__TASK__.
Set down, exactly, every line from the top of the listing through the one holding "MOE_EXPERTS_PER_GROUP = 8".

==*==

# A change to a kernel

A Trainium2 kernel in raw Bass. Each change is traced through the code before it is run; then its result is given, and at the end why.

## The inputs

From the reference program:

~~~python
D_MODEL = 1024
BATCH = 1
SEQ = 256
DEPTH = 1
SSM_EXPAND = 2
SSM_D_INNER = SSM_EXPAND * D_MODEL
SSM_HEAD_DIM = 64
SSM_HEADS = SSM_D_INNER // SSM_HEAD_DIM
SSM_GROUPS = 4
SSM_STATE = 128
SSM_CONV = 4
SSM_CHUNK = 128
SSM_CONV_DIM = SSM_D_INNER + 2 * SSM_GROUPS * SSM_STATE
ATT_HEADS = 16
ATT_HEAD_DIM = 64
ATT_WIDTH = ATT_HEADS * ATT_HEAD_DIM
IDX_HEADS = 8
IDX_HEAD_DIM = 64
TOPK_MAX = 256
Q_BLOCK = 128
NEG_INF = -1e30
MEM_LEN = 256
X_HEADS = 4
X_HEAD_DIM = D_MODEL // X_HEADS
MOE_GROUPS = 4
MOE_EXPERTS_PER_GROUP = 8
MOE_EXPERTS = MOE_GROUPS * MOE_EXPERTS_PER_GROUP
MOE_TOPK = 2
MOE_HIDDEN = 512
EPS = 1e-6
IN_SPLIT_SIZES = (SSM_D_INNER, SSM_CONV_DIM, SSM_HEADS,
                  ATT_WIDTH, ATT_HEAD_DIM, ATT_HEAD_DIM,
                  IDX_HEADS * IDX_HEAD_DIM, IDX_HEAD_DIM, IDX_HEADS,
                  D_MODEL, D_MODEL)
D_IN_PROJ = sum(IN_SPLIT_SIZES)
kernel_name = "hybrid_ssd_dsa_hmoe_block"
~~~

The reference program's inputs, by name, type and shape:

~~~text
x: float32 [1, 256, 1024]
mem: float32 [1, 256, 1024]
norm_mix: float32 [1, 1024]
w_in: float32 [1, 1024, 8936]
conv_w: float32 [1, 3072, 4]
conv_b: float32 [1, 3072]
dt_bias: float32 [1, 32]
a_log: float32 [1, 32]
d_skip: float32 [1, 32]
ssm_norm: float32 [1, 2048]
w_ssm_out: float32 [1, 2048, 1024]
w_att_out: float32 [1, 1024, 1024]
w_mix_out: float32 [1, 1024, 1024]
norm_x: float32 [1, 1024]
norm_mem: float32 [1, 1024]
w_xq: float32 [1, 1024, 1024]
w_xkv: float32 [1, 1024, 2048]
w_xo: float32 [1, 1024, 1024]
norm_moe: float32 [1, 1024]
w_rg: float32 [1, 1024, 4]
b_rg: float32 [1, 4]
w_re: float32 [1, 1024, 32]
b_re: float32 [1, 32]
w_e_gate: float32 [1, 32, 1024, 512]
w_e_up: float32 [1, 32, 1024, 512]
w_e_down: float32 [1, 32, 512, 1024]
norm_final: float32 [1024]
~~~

==*==

__RESULT__.
# A change to a kernel

A Trainium2 kernel in raw Bass. Each change is traced through the code before it is run; then its result is given, and at the end why.

## The inputs

From the reference program:

~~~python
D_MODEL = 1024
BATCH = 1
SEQ = 256
DEPTH = 1
SSM_EXPAND = 2
SSM_D_INNER = SSM_EXPAND * D_MODEL
SSM_HEAD_DIM = 64
SSM_HEADS = SSM_D_INNER // SSM_HEAD_DIM
SSM_GROUPS = 4
SSM_STATE = 128
SSM_CONV = 4
SSM_CHUNK = 128
SSM_CONV_DIM = SSM_D_INNER + 2 * SSM_GROUPS * SSM_STATE
ATT_HEADS = 16
ATT_HEAD_DIM = 64
ATT_WIDTH = ATT_HEADS * ATT_HEAD_DIM
IDX_HEADS = 8
IDX_HEAD_DIM = 64
TOPK_MAX = 256
Q_BLOCK = 128
NEG_INF = -1e30
MEM_LEN = 256
X_HEADS = 4
X_HEAD_DIM = D_MODEL // X_HEADS
MOE_GROUPS = 4
MOE_EXPERTS_PER_GROUP = 8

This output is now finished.